(EXERCISE DETAILS)
Your answer must be every line of the data that holds the string "base".
* * *
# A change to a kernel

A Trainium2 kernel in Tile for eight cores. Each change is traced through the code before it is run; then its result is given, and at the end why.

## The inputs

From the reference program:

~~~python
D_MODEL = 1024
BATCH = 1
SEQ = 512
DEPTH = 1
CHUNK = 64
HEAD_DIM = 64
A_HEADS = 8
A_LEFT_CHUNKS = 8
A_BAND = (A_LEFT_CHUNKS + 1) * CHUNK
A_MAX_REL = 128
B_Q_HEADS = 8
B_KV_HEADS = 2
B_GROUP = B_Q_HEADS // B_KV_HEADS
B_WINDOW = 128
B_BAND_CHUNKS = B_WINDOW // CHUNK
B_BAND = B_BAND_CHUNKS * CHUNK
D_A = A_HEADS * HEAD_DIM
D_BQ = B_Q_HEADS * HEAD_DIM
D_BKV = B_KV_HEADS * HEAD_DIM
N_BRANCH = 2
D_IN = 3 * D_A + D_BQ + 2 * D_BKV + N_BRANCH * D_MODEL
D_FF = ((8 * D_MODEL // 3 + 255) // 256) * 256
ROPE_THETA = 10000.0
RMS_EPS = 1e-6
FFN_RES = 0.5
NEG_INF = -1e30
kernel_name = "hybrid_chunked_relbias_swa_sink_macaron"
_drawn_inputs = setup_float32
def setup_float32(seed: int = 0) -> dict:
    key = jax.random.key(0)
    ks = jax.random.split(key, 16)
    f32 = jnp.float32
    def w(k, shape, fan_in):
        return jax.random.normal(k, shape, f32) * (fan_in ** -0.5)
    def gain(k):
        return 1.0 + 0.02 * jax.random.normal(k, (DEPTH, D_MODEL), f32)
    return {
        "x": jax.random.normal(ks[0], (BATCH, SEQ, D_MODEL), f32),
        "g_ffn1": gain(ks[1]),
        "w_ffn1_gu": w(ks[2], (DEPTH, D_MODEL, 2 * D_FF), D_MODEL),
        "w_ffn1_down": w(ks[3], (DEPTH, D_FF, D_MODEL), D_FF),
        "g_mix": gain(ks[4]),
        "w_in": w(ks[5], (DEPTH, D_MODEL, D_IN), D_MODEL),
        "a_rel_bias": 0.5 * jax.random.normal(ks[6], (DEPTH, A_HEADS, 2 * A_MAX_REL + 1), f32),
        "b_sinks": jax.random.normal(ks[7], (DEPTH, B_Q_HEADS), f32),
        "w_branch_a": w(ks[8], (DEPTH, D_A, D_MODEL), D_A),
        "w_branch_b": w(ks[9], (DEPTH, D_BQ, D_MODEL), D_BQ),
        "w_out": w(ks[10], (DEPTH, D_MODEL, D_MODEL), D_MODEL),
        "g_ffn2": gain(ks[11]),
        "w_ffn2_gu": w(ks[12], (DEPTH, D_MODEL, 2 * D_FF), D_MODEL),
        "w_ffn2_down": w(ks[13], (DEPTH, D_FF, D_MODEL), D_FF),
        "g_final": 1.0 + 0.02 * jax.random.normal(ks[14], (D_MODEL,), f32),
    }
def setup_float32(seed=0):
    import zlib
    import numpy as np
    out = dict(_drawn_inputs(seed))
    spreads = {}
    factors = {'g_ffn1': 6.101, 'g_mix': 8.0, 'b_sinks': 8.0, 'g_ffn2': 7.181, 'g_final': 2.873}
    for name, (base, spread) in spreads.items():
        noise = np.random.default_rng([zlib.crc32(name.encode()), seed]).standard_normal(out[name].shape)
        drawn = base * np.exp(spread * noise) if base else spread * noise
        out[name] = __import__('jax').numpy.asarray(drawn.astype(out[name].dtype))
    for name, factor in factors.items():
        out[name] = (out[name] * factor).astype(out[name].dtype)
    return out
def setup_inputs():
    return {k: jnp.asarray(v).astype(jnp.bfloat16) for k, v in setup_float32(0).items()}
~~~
* * *
(TASK RESULT)
    for name, (base, spread) in spreads.items():
        drawn = base * np.exp(spread * noise) if base else spread * noise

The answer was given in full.